Your task:
Say how many lines in the entries below mention "ahead", with no other words.

Provided data:

-=-=-=-=-

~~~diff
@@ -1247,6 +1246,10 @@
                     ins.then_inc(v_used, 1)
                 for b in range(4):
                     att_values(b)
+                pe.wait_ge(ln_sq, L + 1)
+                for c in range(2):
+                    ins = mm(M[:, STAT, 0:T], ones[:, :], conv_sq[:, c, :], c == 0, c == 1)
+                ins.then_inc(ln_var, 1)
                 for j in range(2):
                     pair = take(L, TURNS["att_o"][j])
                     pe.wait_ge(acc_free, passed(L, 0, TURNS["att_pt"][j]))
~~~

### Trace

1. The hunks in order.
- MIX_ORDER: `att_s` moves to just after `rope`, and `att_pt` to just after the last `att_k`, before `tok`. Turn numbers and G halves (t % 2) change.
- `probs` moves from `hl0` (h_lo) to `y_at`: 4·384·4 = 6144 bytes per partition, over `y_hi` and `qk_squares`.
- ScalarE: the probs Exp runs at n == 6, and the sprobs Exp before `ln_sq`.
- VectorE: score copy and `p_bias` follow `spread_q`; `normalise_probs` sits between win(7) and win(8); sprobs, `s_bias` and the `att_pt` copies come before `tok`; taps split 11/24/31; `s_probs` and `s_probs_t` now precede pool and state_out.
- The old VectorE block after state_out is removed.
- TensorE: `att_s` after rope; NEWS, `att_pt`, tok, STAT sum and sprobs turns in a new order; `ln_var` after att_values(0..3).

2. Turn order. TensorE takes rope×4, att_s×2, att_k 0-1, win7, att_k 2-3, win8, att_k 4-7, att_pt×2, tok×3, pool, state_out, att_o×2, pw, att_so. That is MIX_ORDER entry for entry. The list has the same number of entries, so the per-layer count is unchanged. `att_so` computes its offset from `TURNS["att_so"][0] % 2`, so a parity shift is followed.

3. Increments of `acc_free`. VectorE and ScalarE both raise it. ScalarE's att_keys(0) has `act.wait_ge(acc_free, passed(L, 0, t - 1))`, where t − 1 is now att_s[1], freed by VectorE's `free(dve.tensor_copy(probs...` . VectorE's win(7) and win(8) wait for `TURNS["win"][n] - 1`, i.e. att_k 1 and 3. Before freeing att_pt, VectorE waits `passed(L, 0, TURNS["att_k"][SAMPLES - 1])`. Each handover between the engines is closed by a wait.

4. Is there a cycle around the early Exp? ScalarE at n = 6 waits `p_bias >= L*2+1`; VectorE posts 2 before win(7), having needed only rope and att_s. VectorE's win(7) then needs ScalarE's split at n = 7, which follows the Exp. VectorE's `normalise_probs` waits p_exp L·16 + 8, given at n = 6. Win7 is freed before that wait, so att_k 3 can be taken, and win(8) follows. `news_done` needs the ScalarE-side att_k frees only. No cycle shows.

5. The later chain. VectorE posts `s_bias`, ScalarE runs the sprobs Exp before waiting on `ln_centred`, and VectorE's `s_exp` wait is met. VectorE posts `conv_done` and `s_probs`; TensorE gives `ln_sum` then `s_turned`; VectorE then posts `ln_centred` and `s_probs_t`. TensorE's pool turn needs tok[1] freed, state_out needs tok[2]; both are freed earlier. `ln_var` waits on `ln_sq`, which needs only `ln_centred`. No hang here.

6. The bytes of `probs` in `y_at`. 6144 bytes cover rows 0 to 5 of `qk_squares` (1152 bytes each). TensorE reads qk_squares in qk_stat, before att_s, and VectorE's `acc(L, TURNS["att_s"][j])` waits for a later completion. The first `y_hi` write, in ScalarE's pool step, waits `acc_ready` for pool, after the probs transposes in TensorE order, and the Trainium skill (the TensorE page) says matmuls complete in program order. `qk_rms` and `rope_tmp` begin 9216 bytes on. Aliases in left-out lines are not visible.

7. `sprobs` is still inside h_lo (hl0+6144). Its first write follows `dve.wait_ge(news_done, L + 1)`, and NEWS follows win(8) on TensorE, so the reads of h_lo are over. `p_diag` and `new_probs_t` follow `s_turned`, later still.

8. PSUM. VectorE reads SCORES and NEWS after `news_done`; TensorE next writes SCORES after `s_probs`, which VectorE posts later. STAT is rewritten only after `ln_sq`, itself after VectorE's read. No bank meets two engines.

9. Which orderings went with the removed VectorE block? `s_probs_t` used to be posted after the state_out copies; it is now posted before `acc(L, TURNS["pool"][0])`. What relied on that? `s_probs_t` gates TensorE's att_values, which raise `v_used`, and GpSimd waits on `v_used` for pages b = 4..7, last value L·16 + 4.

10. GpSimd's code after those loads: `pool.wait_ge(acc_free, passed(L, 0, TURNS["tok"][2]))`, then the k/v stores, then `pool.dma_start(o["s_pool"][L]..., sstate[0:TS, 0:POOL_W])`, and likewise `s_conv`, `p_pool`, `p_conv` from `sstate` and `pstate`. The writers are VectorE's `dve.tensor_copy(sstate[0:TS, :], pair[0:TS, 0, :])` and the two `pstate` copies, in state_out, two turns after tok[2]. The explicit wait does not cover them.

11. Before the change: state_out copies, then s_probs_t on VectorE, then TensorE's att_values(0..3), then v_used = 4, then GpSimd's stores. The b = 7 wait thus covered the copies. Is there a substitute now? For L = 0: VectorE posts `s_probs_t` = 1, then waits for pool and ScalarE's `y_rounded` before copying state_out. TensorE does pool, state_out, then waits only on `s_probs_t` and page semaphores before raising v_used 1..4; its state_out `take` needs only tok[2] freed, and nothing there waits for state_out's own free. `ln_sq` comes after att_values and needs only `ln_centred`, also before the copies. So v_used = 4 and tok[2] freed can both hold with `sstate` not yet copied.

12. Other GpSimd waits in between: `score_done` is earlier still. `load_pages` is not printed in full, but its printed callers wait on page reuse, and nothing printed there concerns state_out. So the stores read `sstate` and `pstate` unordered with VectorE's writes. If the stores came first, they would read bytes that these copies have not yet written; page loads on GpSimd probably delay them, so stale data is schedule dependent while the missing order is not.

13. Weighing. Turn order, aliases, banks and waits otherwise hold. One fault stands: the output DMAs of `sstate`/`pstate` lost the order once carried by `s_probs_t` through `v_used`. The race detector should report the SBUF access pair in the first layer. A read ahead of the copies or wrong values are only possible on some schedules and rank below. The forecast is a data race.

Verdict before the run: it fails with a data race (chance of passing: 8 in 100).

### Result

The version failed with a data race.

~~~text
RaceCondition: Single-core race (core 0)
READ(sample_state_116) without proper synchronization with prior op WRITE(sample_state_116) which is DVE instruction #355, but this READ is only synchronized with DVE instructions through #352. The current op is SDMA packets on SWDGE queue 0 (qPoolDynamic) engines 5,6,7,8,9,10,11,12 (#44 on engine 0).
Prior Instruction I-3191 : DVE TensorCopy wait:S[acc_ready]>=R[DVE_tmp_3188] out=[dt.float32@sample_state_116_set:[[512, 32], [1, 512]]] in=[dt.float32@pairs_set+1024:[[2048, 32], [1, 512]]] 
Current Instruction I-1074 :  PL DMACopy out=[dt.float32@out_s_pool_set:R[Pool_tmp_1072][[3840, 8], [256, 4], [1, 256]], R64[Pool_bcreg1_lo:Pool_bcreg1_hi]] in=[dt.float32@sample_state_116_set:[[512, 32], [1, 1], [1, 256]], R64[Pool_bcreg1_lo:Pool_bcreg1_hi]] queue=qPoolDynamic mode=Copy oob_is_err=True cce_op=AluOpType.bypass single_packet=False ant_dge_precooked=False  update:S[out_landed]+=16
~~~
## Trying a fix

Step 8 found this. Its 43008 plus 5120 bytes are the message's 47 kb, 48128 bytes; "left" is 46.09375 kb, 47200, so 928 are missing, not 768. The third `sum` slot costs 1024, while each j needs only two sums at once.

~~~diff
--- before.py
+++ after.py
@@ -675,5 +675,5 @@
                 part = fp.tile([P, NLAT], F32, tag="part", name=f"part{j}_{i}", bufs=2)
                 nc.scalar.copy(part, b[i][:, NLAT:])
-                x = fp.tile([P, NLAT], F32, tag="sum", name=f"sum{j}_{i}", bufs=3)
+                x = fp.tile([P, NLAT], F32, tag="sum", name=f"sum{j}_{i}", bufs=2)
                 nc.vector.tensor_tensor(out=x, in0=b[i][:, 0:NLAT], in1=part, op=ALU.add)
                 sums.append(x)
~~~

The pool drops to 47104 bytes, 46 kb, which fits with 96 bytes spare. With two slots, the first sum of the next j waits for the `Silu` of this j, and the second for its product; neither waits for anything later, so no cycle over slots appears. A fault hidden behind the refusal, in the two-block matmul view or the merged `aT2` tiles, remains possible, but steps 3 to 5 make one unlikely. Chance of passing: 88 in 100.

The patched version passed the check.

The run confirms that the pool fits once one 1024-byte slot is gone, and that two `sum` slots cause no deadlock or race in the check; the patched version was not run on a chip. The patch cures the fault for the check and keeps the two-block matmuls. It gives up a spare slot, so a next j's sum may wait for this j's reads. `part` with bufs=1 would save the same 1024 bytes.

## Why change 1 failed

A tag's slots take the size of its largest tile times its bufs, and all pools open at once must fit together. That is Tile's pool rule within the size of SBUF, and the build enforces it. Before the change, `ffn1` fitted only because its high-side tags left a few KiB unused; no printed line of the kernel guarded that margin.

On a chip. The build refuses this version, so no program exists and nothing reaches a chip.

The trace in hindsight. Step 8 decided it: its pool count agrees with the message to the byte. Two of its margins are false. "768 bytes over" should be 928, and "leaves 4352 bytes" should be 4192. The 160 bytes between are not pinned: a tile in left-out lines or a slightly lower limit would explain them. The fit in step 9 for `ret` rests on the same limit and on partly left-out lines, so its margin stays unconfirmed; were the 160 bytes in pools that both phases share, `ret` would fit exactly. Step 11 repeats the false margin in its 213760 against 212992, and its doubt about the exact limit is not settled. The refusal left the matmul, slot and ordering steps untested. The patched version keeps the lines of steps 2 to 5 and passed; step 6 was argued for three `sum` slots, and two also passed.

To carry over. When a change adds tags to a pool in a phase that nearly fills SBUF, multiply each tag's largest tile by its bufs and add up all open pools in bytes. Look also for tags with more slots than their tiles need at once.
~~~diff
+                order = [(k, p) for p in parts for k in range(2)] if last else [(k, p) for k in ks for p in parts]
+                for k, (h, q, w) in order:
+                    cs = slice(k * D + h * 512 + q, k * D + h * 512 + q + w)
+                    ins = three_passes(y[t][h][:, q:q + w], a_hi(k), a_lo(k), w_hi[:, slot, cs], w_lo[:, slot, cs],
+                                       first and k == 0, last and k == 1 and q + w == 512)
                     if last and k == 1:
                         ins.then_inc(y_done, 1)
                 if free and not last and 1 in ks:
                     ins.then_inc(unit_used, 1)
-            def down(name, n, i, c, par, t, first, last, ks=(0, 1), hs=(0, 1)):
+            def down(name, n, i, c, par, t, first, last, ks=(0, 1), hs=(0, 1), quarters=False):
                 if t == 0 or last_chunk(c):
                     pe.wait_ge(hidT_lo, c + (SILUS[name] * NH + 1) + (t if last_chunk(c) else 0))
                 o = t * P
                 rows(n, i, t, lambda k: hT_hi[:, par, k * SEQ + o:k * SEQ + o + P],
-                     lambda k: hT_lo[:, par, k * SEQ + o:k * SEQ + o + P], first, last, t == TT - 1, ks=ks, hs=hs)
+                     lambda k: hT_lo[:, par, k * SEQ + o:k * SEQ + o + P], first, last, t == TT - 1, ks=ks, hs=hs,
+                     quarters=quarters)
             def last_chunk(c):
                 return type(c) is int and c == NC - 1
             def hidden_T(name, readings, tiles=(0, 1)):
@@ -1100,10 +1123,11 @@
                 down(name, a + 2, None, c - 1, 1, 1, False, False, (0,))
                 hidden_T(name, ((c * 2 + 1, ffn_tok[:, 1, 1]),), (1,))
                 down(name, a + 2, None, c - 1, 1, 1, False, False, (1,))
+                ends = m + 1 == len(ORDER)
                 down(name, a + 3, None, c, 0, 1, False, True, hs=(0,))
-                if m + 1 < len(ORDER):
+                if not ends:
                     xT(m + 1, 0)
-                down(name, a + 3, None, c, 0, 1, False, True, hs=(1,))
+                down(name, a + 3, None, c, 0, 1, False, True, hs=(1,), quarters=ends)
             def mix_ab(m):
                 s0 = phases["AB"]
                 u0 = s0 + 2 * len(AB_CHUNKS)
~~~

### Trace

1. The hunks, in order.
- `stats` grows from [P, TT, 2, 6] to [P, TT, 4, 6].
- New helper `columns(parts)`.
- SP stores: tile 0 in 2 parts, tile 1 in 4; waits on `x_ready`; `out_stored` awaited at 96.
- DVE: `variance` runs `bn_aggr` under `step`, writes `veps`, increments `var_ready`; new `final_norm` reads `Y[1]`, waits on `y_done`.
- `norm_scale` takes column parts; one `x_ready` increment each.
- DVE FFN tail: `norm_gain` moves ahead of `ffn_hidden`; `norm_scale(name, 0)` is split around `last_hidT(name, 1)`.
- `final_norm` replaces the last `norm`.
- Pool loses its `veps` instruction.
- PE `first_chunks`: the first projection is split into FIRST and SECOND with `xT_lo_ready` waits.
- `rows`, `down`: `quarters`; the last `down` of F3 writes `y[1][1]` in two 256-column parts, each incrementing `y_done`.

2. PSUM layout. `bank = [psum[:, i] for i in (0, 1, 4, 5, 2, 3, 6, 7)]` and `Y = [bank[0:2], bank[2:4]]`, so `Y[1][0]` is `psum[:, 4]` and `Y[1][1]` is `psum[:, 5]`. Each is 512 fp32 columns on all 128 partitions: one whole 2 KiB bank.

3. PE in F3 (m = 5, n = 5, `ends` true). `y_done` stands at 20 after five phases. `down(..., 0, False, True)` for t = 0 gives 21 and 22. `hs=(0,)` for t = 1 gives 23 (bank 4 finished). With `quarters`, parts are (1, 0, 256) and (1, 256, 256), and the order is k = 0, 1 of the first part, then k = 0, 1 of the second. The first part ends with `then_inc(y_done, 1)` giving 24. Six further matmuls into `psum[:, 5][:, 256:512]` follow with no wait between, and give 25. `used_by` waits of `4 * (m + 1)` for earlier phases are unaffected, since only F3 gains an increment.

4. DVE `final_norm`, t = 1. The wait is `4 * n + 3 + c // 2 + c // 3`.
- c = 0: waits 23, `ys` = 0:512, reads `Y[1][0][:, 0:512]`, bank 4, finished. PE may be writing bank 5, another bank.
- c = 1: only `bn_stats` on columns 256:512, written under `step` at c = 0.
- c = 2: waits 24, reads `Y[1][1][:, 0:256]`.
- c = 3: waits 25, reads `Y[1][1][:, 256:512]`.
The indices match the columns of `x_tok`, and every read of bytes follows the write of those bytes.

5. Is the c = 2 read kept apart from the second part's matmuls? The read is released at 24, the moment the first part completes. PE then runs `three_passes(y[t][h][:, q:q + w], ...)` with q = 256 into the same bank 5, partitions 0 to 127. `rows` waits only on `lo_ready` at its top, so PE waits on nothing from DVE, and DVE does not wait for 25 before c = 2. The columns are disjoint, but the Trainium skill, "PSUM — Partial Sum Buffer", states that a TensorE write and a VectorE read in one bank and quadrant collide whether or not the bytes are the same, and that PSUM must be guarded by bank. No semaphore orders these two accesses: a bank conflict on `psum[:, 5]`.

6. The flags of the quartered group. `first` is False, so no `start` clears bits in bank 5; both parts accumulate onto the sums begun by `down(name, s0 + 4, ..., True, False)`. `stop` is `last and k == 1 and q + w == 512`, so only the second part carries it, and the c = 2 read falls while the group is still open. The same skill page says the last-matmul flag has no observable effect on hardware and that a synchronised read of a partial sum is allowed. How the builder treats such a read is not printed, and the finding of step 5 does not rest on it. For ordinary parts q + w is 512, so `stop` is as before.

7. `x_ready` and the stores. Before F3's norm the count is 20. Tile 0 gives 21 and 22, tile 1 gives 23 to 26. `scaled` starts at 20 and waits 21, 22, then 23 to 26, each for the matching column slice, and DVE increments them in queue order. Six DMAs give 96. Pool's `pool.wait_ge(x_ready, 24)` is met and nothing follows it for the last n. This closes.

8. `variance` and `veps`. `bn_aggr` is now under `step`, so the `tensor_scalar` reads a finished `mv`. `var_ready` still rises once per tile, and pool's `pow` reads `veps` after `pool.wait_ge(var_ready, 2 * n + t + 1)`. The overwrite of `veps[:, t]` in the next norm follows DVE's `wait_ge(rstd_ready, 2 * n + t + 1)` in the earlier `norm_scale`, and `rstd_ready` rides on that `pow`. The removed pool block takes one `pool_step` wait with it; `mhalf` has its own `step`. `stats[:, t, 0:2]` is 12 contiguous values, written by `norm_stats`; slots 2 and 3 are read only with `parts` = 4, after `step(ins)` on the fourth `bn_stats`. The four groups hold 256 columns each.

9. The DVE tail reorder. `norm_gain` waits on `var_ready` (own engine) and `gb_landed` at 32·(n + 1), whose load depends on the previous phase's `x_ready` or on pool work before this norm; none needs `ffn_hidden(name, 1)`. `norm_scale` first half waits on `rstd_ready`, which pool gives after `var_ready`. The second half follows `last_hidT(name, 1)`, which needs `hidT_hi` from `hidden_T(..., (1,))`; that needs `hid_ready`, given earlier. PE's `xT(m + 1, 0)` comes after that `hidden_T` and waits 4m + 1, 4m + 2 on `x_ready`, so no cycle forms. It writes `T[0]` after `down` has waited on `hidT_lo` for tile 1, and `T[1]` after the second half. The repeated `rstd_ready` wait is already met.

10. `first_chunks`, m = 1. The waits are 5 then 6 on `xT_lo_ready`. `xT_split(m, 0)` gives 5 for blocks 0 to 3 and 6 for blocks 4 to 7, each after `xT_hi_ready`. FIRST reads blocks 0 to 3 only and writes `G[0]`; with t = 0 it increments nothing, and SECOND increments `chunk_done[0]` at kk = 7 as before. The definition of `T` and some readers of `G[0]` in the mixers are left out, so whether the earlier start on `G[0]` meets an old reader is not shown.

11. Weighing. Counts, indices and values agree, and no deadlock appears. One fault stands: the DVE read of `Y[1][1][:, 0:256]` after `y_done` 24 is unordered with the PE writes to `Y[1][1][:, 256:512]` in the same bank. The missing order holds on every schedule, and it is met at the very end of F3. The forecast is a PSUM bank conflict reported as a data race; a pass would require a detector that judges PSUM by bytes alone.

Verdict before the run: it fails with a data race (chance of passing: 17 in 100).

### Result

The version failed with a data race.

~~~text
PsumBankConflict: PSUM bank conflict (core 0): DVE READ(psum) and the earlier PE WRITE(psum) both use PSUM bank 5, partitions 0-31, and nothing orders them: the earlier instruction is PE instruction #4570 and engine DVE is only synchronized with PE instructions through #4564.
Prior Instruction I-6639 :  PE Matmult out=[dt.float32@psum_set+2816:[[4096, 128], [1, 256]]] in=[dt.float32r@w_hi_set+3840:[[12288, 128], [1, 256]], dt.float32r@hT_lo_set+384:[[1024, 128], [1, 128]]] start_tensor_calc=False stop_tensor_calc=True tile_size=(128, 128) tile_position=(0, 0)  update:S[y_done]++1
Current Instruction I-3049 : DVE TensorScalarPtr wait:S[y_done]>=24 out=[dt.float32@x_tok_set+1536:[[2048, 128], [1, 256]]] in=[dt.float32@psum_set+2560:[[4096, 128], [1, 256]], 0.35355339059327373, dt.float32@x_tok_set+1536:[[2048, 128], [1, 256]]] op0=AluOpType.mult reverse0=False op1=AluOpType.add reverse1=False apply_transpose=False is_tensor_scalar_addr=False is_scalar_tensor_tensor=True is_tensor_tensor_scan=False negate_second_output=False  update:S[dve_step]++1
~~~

-=-=-=-=-

Exercise answer:
2